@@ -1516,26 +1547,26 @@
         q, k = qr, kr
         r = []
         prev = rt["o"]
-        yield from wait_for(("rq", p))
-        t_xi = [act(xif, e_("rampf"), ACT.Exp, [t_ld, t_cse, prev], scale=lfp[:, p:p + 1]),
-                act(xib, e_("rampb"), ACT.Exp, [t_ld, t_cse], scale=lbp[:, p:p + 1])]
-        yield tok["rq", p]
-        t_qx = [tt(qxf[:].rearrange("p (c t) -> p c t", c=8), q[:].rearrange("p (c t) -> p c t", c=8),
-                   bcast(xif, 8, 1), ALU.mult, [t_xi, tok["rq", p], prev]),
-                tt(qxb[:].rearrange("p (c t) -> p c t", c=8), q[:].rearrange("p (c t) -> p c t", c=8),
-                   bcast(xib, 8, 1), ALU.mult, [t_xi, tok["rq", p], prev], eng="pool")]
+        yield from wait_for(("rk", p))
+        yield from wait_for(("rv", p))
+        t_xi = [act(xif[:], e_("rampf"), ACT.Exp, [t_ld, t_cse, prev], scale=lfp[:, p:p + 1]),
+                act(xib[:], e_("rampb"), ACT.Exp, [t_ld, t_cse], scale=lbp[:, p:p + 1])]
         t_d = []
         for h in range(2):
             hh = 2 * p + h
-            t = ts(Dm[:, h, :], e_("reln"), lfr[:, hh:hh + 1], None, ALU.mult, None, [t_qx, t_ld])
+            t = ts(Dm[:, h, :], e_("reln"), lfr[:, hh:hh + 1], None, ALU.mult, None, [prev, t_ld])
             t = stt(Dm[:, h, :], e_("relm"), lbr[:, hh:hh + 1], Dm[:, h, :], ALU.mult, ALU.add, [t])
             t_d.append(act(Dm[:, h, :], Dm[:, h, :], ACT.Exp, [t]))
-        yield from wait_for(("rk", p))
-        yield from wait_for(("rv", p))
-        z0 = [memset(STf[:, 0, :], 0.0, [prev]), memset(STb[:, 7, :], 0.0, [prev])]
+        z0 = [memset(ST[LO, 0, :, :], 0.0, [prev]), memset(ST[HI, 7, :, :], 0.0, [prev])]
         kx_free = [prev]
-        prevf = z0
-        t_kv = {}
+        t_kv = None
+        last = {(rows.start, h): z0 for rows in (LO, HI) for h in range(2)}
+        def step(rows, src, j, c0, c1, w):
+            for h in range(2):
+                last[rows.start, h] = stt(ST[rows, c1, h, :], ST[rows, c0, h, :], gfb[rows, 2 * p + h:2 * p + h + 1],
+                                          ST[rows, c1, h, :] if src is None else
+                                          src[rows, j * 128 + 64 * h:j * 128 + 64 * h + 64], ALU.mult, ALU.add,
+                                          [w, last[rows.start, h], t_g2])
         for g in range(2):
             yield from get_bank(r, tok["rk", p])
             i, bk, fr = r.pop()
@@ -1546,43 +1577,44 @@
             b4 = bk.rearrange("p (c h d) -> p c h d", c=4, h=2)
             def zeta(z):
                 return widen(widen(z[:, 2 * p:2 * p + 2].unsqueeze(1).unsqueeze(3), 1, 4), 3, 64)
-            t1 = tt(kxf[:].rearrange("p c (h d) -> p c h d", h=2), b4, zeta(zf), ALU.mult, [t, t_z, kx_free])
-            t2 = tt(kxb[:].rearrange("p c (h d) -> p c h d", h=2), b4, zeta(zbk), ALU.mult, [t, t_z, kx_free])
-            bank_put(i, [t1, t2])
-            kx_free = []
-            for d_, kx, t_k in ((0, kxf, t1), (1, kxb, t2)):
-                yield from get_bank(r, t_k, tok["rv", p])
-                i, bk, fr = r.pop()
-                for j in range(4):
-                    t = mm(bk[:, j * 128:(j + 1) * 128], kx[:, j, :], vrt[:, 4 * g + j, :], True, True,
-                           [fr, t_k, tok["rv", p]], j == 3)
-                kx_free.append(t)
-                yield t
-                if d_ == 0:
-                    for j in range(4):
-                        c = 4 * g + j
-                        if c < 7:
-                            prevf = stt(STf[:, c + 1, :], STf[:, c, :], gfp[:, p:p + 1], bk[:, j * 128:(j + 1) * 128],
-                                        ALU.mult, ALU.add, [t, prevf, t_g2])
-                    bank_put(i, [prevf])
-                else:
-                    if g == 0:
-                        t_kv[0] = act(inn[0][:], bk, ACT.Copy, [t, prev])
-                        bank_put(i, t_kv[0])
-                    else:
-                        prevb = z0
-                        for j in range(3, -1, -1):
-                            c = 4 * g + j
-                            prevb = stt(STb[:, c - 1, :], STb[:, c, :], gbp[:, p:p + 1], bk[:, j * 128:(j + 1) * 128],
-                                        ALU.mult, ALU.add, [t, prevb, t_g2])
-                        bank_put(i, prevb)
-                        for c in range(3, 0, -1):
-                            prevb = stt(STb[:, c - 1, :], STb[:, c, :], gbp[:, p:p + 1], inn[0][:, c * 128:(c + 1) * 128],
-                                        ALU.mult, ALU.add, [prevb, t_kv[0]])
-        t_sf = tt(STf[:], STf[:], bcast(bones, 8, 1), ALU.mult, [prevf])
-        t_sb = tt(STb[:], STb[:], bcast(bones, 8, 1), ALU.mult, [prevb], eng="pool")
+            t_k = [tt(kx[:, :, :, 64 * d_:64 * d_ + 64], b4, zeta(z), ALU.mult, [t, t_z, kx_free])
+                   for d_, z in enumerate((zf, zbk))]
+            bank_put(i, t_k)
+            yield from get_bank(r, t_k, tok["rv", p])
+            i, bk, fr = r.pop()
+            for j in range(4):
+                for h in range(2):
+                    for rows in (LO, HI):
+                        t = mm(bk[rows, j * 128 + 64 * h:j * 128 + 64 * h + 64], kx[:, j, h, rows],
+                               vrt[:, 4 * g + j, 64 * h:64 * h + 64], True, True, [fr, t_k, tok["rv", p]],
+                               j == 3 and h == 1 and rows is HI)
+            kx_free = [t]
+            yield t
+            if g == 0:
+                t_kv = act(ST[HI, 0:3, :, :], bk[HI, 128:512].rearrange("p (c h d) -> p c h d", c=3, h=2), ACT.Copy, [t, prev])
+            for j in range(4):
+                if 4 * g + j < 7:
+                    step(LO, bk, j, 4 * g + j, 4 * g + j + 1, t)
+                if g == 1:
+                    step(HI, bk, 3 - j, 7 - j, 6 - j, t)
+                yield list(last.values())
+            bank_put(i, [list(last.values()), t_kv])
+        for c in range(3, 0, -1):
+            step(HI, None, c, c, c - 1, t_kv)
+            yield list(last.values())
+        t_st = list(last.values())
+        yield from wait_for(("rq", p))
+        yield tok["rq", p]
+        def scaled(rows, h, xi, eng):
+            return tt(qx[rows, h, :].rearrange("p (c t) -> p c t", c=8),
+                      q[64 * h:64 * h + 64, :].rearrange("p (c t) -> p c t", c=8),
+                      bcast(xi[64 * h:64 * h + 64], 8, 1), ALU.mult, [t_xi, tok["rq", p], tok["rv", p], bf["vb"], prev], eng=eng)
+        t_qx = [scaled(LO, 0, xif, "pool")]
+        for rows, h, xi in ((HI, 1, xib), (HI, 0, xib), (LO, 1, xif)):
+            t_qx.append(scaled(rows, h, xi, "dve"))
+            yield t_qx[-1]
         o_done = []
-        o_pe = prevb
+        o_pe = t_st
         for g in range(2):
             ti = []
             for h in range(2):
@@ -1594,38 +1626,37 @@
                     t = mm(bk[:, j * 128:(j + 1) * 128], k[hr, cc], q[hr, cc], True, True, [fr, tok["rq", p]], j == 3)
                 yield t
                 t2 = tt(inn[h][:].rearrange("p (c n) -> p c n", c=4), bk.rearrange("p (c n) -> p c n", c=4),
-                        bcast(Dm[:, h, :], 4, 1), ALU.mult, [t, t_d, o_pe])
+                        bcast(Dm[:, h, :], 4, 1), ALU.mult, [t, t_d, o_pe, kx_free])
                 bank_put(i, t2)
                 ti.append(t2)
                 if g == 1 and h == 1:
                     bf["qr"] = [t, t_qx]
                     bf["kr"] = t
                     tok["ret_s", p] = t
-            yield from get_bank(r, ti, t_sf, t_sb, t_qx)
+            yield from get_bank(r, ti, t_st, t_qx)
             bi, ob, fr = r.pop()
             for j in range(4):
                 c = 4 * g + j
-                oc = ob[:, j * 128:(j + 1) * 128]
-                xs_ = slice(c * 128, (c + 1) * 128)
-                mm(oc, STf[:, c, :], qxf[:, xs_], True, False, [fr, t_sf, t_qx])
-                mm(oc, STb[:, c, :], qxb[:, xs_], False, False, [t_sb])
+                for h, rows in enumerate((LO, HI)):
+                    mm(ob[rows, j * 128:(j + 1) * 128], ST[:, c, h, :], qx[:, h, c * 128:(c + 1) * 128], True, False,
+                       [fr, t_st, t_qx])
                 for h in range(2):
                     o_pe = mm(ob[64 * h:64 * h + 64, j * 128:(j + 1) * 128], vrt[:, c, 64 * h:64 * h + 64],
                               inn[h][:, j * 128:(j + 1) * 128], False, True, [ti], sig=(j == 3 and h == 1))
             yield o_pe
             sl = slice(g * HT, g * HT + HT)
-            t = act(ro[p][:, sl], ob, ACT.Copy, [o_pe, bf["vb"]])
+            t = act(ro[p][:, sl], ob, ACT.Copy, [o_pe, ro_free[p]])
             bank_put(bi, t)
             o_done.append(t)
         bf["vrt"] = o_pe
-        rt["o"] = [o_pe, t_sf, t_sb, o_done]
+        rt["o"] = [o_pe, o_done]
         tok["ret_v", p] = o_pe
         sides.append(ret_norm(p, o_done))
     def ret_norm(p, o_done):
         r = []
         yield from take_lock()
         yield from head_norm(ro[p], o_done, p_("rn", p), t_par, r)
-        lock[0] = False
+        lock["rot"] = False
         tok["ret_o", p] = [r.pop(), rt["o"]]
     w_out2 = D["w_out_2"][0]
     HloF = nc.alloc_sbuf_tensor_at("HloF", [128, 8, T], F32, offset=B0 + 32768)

========================================================================

*EXERCISE OBJECTIVE*: From the data above, show each line that contains "else".

*RESULT OF THE TASK*:
+                                          ST[rows, c1, h, :] if src is None else
-                else:
-                    else:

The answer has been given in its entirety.